## EXERCISE INPUTS
┌────────

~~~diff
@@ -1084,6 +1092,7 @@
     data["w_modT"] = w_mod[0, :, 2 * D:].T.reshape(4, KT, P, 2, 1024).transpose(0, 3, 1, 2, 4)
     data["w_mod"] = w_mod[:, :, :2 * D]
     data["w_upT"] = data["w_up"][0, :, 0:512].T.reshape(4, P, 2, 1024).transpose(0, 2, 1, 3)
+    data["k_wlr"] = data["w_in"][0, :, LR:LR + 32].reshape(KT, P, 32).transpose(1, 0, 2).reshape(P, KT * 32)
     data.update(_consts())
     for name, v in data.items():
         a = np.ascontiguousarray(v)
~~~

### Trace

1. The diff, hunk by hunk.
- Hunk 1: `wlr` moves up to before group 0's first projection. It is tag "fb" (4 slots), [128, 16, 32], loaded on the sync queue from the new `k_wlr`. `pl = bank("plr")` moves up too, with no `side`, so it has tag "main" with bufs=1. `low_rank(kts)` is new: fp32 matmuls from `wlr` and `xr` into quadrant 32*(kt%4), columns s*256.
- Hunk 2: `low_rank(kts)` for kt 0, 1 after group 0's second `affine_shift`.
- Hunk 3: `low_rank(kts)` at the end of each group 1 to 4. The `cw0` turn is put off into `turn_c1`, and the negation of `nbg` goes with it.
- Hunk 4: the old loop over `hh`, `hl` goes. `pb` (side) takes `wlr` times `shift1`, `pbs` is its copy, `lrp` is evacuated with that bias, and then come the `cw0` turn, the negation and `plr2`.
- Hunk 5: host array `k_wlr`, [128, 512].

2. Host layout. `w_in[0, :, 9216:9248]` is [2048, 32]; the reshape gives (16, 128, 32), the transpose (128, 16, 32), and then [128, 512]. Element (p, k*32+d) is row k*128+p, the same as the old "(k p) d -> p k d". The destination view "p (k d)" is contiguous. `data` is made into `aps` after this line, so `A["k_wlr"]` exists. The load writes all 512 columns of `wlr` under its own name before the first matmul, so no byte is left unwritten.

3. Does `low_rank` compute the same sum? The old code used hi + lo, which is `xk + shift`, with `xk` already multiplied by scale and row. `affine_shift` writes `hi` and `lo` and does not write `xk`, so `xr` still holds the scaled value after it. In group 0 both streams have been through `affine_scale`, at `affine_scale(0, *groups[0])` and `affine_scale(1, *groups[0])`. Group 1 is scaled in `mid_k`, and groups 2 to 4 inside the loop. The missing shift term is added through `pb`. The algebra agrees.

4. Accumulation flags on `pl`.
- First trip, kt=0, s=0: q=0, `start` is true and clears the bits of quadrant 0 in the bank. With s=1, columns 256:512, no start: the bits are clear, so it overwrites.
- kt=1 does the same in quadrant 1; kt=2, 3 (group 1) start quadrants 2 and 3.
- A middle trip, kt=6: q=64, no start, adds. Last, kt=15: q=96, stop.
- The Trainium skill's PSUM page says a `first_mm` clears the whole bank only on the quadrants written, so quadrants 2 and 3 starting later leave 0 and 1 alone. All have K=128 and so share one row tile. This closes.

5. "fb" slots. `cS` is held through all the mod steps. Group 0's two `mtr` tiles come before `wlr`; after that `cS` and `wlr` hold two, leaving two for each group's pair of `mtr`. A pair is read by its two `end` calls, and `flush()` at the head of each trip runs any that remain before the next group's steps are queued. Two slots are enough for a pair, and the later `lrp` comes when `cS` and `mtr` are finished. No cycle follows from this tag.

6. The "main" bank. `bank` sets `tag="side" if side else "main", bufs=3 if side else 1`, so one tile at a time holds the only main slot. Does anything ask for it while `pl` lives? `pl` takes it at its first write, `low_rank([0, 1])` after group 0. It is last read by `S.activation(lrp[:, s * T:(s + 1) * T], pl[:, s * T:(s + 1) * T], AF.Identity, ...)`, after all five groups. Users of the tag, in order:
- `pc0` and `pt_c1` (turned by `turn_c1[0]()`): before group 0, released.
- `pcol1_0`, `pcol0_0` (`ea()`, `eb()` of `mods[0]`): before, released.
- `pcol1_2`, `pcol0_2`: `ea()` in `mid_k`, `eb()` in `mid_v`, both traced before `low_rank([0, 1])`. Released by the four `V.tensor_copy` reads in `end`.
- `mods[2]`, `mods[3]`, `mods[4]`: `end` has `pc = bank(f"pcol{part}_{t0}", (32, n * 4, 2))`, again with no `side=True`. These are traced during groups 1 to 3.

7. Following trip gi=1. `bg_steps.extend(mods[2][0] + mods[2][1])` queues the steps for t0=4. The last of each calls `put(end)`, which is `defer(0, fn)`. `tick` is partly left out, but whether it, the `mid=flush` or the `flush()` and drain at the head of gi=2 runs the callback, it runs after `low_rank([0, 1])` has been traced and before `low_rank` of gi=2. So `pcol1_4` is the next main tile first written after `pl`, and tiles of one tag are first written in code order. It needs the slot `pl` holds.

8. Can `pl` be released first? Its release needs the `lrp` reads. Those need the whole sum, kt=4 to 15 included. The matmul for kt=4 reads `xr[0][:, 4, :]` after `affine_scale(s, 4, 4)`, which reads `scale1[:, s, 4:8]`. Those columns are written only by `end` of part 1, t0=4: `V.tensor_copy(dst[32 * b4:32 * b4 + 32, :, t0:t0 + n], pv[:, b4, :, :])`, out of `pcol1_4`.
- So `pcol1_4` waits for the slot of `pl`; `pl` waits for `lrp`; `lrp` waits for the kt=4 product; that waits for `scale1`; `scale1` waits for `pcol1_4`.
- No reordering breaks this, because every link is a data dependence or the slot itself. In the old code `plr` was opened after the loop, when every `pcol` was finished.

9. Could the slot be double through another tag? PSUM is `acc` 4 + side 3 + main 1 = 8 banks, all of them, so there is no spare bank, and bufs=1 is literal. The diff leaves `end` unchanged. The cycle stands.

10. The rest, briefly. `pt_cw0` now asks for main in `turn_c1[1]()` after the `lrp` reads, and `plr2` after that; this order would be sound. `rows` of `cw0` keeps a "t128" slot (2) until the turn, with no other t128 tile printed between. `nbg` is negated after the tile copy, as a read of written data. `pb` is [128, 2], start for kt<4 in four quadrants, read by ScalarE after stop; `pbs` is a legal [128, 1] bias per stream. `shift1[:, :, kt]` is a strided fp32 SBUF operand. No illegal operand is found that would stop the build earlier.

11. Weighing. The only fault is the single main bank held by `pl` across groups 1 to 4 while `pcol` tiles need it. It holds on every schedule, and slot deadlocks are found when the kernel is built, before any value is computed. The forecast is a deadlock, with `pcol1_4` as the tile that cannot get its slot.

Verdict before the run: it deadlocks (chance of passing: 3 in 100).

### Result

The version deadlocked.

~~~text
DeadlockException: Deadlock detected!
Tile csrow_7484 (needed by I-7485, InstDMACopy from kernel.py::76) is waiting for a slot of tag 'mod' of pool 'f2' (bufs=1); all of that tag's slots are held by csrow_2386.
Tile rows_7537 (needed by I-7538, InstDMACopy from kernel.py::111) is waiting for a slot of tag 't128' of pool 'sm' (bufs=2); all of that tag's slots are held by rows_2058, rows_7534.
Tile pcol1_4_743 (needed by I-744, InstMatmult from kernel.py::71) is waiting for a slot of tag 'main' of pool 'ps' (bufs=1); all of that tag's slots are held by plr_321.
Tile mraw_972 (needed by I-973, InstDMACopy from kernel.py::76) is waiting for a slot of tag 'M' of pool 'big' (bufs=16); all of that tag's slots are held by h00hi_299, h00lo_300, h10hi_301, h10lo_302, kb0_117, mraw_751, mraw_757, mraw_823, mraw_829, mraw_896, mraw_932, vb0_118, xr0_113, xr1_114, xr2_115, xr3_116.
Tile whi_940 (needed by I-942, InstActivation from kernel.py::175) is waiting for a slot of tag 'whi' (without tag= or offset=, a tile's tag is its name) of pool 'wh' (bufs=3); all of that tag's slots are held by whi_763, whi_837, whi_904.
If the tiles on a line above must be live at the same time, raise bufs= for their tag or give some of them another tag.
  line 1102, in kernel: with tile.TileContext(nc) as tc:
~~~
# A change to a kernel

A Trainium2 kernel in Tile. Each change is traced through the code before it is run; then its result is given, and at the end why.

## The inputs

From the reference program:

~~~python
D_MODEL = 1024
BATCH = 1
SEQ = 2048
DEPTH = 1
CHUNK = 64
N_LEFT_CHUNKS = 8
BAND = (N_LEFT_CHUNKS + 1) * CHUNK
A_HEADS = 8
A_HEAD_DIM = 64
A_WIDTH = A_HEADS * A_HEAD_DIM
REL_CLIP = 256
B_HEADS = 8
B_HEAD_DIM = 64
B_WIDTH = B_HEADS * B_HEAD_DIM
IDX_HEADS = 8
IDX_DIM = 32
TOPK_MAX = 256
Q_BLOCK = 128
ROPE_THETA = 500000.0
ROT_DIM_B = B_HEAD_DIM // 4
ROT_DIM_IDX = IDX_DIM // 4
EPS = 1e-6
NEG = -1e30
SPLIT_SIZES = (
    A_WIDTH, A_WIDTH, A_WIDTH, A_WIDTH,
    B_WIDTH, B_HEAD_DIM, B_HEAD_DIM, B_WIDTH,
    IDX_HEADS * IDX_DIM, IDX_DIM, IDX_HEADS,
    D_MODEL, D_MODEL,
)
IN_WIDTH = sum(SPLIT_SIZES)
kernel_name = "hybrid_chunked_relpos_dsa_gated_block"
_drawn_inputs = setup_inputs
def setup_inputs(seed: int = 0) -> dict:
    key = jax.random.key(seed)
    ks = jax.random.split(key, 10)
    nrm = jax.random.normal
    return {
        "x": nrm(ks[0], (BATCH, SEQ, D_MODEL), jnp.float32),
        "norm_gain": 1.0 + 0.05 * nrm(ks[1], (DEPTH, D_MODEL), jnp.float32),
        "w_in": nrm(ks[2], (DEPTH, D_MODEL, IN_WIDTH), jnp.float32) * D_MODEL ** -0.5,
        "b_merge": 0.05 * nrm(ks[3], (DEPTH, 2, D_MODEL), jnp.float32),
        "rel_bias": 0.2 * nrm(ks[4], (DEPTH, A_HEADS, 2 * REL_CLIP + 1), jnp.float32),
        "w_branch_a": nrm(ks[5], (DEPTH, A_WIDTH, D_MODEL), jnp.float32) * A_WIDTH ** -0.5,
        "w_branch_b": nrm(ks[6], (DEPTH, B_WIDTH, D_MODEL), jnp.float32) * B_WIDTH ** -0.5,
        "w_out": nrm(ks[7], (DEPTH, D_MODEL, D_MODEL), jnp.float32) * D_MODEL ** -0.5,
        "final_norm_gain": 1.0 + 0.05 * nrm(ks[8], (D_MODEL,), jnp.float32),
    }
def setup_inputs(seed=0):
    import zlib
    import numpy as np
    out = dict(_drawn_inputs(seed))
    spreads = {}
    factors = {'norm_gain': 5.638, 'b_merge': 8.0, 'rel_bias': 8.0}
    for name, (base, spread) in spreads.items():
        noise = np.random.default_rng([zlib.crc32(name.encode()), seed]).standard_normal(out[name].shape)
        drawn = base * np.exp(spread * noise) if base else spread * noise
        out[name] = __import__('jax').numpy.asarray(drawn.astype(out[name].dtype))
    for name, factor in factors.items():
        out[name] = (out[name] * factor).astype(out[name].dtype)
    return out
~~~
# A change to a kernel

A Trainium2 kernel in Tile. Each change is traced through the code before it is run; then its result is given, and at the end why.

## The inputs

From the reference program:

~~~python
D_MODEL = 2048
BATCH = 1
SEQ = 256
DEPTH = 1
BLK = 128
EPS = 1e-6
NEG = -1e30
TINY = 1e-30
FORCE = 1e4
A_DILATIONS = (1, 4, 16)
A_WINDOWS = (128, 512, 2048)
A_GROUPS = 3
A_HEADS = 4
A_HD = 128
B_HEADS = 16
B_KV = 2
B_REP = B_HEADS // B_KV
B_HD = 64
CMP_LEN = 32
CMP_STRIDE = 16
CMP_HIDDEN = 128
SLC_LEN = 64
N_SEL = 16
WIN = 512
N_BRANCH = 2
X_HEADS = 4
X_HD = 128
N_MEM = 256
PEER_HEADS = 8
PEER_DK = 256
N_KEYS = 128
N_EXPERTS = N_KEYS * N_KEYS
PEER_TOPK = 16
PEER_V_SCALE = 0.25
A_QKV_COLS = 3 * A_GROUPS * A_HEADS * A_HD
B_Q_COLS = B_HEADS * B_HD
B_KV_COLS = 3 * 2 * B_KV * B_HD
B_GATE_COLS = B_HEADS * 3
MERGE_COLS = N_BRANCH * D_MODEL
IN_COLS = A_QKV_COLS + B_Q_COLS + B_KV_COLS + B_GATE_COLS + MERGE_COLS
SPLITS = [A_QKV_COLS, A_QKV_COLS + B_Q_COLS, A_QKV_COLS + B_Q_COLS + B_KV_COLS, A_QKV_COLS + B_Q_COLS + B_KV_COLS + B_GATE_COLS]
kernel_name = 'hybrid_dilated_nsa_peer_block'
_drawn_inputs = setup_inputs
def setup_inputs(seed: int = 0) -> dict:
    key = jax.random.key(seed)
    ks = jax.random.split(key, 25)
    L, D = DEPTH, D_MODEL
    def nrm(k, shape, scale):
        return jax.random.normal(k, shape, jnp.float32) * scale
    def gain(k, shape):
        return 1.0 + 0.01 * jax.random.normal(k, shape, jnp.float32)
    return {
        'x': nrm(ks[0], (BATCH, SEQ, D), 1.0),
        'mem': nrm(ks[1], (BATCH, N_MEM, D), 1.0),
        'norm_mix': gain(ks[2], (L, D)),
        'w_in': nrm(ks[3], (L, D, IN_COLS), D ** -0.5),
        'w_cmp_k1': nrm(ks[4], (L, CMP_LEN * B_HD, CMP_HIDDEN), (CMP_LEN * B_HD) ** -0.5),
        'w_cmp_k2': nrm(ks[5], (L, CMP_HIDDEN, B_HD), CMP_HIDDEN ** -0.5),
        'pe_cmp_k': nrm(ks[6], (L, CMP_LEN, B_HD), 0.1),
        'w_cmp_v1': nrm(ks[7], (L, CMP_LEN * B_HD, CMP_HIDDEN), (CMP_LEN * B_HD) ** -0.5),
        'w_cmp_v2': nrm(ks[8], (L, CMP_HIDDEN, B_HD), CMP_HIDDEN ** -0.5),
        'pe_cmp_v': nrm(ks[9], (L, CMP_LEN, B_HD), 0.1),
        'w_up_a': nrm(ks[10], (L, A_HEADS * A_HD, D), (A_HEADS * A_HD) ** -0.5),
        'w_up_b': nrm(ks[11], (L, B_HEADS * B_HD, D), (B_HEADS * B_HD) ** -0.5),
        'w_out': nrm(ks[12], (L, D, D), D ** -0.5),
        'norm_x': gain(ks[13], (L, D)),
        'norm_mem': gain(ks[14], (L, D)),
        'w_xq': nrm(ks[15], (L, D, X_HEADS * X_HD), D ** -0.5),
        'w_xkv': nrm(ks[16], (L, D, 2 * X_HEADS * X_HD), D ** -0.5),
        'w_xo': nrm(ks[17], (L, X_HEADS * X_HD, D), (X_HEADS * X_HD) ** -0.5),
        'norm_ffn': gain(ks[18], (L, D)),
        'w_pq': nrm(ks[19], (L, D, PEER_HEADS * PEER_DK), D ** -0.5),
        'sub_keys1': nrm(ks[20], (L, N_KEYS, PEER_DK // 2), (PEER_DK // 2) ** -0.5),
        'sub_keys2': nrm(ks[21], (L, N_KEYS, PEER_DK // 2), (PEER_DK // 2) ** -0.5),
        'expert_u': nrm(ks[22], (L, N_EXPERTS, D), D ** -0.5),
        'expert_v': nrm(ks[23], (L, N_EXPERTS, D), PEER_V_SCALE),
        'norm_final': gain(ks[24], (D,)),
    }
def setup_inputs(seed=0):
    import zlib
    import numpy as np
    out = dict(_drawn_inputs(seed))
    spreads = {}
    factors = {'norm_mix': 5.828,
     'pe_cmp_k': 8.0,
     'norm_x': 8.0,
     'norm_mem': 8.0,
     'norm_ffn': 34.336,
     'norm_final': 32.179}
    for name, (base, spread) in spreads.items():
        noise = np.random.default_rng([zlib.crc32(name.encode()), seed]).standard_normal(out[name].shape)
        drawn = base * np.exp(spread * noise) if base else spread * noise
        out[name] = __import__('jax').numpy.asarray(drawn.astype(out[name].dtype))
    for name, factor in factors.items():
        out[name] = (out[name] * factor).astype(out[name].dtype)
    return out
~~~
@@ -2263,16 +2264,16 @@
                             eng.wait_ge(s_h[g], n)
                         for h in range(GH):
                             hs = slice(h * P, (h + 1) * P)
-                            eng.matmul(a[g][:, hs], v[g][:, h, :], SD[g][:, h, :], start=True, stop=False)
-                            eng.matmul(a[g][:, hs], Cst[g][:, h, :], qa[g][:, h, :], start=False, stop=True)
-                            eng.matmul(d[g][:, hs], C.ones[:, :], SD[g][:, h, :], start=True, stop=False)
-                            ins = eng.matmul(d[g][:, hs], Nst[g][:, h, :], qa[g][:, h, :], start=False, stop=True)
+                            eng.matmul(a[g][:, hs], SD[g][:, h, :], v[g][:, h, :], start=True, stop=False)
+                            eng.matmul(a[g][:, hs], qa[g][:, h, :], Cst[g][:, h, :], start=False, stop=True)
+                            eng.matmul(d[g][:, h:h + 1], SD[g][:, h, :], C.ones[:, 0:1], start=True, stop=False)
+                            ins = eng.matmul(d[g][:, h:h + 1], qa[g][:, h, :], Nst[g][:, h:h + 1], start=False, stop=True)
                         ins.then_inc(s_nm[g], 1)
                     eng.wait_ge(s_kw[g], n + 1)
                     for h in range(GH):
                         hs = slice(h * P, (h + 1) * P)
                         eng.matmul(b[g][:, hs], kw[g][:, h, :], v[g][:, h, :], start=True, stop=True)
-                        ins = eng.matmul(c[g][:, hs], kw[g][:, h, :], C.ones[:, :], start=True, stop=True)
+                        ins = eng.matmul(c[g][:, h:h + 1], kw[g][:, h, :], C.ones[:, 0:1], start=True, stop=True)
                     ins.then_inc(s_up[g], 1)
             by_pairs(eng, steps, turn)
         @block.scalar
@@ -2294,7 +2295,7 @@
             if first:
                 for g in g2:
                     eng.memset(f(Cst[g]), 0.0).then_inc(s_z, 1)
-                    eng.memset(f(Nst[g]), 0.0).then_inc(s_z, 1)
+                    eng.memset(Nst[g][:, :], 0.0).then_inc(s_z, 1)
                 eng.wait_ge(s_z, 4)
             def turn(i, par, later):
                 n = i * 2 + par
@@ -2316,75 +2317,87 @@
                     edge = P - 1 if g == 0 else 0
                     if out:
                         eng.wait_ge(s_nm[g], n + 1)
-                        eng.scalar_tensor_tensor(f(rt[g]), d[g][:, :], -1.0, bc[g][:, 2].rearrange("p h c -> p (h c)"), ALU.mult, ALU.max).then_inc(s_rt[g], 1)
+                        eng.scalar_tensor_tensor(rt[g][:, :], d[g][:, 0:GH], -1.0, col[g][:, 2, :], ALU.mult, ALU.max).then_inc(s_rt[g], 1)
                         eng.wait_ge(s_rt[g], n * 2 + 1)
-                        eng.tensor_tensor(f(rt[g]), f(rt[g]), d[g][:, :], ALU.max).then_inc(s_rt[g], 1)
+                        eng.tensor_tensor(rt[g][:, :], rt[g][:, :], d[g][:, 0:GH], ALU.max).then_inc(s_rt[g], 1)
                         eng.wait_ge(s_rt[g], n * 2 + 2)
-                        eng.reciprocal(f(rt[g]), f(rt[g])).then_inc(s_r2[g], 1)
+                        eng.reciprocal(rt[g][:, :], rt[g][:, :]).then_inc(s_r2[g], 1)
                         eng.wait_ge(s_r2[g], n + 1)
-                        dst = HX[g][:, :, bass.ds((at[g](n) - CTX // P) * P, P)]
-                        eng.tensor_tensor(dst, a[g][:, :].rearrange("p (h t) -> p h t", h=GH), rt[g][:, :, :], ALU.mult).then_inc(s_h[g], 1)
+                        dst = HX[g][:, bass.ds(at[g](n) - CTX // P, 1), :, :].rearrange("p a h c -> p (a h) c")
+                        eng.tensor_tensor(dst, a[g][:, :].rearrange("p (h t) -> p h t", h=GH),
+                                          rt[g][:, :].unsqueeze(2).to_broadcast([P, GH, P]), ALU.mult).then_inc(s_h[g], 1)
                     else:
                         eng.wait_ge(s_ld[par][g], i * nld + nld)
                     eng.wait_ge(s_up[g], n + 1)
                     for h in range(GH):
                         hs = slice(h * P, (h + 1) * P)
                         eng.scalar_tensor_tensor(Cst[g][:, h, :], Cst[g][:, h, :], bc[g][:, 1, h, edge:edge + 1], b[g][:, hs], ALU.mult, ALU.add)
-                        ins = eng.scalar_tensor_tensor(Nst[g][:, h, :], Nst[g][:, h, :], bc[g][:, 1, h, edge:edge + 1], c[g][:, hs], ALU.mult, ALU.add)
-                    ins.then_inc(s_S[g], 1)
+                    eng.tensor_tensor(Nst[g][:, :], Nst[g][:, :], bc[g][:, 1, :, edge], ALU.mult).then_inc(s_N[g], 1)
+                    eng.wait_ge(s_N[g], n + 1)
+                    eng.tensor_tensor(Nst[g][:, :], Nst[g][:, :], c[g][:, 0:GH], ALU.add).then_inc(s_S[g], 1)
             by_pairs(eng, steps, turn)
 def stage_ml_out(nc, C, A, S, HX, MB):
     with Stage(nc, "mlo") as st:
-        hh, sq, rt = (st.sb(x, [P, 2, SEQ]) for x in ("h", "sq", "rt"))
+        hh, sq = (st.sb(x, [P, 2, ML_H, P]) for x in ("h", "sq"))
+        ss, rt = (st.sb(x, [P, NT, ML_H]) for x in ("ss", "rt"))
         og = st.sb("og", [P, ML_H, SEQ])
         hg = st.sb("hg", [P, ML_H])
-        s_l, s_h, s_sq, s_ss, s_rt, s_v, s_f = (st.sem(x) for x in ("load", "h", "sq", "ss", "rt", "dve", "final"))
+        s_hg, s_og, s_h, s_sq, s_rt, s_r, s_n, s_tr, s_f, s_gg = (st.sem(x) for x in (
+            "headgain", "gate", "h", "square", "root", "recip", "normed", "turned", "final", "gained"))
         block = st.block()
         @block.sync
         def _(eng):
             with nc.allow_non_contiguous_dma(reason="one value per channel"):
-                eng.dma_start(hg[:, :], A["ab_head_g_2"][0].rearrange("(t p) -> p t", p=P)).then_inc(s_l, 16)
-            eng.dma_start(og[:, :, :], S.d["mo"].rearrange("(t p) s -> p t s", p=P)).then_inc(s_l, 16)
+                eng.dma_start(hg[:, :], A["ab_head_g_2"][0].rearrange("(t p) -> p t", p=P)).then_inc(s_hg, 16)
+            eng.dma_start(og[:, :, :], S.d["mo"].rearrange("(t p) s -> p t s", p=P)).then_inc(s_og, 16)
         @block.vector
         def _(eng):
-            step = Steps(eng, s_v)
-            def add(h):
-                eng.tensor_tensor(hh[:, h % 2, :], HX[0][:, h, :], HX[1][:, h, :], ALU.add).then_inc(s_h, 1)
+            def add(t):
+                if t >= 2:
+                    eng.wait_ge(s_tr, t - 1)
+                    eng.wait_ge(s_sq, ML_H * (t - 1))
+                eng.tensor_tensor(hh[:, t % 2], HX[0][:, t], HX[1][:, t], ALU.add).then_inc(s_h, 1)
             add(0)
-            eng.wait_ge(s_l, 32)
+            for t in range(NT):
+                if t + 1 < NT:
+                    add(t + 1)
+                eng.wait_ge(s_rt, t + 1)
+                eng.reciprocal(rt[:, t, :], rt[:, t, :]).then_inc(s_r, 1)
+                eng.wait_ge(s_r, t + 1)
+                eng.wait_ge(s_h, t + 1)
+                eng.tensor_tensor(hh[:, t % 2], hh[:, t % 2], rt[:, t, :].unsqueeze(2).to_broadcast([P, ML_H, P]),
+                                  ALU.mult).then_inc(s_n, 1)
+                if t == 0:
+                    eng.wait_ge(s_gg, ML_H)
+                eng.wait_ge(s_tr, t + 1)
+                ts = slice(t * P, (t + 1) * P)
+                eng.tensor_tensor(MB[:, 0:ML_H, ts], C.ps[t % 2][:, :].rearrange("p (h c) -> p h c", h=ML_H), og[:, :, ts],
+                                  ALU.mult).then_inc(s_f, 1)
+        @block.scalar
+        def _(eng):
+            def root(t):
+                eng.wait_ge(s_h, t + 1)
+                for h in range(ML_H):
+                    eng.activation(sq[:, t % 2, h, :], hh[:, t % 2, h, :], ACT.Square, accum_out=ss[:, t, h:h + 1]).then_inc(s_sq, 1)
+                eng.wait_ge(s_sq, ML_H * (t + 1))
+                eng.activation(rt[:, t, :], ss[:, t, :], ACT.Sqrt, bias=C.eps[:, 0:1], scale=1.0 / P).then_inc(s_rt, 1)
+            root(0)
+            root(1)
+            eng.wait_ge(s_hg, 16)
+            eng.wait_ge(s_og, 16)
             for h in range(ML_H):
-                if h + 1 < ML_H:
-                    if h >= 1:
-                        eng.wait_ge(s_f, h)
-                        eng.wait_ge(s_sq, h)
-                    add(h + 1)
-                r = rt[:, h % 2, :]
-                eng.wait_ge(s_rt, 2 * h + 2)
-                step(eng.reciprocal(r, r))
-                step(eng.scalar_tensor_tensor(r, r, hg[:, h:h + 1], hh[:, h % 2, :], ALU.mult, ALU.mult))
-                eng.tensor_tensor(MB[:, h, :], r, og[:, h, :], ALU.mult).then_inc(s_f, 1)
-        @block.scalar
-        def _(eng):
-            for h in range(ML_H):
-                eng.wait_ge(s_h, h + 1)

└────────

Check each line of the entries, and copy the ones that contain "InstDMACopy".

Tile csrow_7484 (needed by I-7485, InstDMACopy from kernel.py::76) is waiting for a slot of tag 'mod' of pool 'f2' (bufs=1); all of that tag's slots are held by csrow_2386.
Tile rows_7537 (needed by I-7538, InstDMACopy from kernel.py::111) is waiting for a slot of tag 't128' of pool 'sm' (bufs=2); all of that tag's slots are held by rows_2058, rows_7534.
Tile mraw_972 (needed by I-973, InstDMACopy from kernel.py::76) is waiting for a slot of tag 'M' of pool 'big' (bufs=16); all of that tag's slots are held by h00hi_299, h00lo_300, h10hi_301, h10lo_302, kb0_117, mraw_751, mraw_757, mraw_823, mraw_829, mraw_896, mraw_932, vb0_118, xr0_113, xr1_114, xr2_115, xr3_116.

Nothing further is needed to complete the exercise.